** EXERCISE MATERIAL **
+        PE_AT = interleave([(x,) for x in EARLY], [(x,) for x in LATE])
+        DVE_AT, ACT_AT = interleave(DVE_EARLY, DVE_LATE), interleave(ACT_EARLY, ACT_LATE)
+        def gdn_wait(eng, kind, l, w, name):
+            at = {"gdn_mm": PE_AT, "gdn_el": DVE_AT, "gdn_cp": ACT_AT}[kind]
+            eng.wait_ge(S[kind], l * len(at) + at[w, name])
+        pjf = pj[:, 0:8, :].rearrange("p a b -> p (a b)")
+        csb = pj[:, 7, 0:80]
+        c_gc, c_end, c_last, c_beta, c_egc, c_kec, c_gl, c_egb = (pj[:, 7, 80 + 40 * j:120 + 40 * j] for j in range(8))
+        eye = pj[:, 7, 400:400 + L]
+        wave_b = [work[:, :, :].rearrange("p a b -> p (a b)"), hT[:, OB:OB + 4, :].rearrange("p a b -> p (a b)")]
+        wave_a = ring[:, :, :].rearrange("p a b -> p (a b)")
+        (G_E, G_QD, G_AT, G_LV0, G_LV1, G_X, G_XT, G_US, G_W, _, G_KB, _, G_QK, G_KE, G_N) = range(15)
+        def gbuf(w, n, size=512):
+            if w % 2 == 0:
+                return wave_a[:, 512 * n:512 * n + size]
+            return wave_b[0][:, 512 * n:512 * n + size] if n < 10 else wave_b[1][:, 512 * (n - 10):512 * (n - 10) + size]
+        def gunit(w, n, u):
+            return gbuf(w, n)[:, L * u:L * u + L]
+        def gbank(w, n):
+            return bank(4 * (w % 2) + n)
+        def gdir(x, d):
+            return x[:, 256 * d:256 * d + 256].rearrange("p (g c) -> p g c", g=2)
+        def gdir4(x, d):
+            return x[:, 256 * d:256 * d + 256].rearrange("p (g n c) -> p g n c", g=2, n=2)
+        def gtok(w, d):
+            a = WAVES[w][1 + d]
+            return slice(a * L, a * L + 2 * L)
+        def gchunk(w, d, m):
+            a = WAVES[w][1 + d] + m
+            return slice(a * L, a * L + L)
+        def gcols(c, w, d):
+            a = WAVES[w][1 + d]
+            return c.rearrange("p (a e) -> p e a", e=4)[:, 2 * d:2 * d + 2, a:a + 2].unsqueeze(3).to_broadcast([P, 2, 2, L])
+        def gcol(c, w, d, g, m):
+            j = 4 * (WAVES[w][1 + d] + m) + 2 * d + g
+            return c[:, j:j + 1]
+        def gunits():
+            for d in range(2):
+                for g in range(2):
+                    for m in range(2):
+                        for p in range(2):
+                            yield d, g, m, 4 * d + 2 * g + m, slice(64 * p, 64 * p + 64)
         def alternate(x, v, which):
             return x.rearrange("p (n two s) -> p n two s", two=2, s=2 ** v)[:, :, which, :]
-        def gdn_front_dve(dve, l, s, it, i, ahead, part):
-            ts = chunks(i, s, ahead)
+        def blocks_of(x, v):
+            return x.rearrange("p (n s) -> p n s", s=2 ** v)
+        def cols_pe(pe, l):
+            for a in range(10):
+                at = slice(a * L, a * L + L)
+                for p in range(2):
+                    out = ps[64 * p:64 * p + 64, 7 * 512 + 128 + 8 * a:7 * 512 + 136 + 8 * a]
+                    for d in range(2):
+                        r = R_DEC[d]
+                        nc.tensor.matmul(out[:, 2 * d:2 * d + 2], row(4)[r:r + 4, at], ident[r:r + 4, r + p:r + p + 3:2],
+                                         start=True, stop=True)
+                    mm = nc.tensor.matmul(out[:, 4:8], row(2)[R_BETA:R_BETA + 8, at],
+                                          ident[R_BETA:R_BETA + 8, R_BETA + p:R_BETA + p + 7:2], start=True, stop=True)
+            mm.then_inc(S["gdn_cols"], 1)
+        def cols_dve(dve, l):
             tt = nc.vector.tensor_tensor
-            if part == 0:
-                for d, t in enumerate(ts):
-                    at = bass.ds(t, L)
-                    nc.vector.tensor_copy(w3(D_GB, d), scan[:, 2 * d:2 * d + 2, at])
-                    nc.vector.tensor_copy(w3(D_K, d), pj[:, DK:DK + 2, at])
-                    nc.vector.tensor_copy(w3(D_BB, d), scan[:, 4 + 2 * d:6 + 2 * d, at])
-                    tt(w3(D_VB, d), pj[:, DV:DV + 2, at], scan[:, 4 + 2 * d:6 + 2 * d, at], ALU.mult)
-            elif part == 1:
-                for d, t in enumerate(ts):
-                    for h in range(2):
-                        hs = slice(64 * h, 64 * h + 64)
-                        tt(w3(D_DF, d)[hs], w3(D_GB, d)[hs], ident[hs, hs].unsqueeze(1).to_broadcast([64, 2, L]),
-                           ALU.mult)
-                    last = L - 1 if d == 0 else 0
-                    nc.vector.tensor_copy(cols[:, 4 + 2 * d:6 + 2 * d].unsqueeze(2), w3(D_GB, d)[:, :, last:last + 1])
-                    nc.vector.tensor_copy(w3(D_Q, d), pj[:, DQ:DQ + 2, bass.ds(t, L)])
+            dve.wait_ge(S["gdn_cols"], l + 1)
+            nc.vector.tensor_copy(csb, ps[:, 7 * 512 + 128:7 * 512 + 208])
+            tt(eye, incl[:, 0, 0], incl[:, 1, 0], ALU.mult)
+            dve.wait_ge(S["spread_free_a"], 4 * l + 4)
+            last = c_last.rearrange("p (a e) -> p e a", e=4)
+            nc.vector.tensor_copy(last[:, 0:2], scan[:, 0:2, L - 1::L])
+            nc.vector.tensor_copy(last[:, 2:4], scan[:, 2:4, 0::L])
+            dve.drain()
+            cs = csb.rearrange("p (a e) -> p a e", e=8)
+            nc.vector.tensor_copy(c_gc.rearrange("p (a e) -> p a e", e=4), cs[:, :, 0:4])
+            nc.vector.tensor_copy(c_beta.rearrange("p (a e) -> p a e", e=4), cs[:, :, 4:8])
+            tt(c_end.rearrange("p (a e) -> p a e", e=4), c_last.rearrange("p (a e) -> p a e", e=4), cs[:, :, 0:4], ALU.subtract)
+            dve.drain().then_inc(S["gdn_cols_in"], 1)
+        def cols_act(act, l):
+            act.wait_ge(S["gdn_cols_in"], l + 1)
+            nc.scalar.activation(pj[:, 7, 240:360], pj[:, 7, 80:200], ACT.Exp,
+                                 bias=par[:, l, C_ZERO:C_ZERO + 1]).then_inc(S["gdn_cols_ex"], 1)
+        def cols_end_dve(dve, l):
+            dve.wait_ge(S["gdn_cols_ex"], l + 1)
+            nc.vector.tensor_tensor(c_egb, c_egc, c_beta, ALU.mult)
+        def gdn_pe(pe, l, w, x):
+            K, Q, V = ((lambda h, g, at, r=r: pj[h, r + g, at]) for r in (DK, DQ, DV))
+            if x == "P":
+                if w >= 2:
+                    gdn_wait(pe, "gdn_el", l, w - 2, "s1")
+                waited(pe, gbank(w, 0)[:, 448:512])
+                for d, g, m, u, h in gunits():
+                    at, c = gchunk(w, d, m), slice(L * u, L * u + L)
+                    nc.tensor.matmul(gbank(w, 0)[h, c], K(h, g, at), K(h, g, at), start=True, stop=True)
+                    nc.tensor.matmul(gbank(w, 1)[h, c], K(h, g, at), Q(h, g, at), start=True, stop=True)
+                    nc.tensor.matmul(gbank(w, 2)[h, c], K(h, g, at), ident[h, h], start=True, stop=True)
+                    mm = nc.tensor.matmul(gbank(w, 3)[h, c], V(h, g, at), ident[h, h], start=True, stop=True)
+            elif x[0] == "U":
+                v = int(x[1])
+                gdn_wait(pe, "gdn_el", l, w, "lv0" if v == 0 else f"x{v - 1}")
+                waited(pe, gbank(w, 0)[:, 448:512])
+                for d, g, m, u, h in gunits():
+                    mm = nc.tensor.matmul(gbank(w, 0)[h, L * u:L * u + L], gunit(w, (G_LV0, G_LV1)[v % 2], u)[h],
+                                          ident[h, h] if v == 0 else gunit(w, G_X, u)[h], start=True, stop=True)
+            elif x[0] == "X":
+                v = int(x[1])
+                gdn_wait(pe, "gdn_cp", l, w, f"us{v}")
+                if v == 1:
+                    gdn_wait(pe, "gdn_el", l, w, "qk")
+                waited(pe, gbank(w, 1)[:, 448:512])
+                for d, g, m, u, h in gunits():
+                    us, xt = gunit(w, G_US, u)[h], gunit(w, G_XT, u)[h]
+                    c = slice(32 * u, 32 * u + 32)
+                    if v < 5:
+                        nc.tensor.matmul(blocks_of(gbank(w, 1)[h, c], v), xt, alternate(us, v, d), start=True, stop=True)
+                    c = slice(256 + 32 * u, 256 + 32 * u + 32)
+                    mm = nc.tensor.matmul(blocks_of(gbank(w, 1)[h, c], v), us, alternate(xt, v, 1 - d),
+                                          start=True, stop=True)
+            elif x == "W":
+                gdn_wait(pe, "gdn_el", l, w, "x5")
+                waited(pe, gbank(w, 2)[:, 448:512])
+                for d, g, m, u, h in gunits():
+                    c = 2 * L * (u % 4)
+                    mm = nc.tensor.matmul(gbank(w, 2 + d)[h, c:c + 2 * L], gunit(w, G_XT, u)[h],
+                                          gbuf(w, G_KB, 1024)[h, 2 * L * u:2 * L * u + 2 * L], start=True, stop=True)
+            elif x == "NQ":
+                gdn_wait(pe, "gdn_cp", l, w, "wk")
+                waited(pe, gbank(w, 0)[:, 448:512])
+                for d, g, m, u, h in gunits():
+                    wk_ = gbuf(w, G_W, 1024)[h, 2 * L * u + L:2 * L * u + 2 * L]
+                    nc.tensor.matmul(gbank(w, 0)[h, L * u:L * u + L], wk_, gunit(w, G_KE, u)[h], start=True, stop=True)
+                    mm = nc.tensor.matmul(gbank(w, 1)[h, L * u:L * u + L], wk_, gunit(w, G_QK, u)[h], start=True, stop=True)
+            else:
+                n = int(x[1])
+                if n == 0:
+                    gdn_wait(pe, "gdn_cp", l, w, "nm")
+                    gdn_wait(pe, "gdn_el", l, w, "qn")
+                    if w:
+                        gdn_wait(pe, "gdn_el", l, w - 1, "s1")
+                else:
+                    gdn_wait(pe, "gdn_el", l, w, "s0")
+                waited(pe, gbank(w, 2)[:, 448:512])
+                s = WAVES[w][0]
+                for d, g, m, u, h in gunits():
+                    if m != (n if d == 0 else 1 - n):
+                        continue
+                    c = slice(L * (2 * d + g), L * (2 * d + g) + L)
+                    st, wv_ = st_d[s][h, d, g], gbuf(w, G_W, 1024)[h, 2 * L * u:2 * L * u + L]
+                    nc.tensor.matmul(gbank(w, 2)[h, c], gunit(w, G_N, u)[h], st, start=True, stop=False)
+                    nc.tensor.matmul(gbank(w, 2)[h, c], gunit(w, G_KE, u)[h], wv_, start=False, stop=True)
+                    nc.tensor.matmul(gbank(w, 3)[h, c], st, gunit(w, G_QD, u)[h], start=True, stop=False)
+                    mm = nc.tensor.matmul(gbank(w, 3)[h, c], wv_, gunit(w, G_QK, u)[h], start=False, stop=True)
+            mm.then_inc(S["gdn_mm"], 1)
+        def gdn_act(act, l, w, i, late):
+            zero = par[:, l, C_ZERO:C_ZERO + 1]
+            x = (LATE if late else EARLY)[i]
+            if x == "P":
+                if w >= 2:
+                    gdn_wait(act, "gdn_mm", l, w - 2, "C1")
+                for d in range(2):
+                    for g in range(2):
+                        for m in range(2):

** REQUIRED WORK **
Return the lines exactly as they stand, please. Start at the top of the material and finish with the line where "400:400 + L]" appears.

** FINISHED EXERCISE **
+        PE_AT = interleave([(x,) for x in EARLY], [(x,) for x in LATE])
+        DVE_AT, ACT_AT = interleave(DVE_EARLY, DVE_LATE), interleave(ACT_EARLY, ACT_LATE)
+        def gdn_wait(eng, kind, l, w, name):
+            at = {"gdn_mm": PE_AT, "gdn_el": DVE_AT, "gdn_cp": ACT_AT}[kind]
+            eng.wait_ge(S[kind], l * len(at) + at[w, name])
+        pjf = pj[:, 0:8, :].rearrange("p a b -> p (a b)")
+        csb = pj[:, 7, 0:80]
+        c_gc, c_end, c_last, c_beta, c_egc, c_kec, c_gl, c_egb = (pj[:, 7, 80 + 40 * j:120 + 40 * j] for j in range(8))
+        eye = pj[:, 7, 400:400 + L]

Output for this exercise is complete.